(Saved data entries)
+ + + +

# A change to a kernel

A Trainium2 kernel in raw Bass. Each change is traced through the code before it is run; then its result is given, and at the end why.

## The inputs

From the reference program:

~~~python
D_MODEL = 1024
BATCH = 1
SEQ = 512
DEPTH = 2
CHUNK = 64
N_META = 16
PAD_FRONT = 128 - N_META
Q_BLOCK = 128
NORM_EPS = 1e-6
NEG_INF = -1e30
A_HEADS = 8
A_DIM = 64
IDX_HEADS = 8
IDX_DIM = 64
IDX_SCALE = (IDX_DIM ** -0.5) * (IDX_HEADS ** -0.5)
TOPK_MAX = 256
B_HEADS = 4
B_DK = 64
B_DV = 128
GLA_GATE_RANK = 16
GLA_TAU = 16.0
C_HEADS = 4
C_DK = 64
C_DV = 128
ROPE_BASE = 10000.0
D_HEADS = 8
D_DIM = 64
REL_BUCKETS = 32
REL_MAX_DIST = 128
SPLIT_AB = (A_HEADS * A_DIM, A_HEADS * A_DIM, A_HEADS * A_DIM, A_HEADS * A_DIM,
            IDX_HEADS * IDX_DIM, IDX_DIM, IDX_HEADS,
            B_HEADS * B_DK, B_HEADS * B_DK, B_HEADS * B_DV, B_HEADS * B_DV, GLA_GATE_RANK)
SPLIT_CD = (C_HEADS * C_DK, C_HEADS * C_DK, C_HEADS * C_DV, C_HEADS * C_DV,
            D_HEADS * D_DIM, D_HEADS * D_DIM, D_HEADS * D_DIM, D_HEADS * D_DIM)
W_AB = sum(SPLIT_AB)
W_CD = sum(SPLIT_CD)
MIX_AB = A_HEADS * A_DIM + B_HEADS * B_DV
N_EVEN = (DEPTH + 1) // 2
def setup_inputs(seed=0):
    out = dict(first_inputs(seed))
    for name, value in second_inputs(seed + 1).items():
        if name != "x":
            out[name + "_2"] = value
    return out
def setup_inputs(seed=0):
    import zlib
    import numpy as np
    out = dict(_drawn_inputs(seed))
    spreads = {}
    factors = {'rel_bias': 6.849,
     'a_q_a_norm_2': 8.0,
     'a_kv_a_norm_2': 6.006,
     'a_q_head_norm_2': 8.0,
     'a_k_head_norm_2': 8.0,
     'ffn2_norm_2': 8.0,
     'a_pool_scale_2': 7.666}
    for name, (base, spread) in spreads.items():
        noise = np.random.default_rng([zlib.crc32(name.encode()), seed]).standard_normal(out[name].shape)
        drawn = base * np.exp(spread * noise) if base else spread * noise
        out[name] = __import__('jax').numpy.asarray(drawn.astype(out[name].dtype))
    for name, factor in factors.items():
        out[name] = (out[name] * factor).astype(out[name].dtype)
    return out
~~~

+ + + +

> **EXERCISE DETAILS**
Reproduce every line from the preceding data in which the word "dict" can be found.

> **EXERCISE ANSWER**
    out = dict(first_inputs(seed))
    out = dict(_drawn_inputs(seed))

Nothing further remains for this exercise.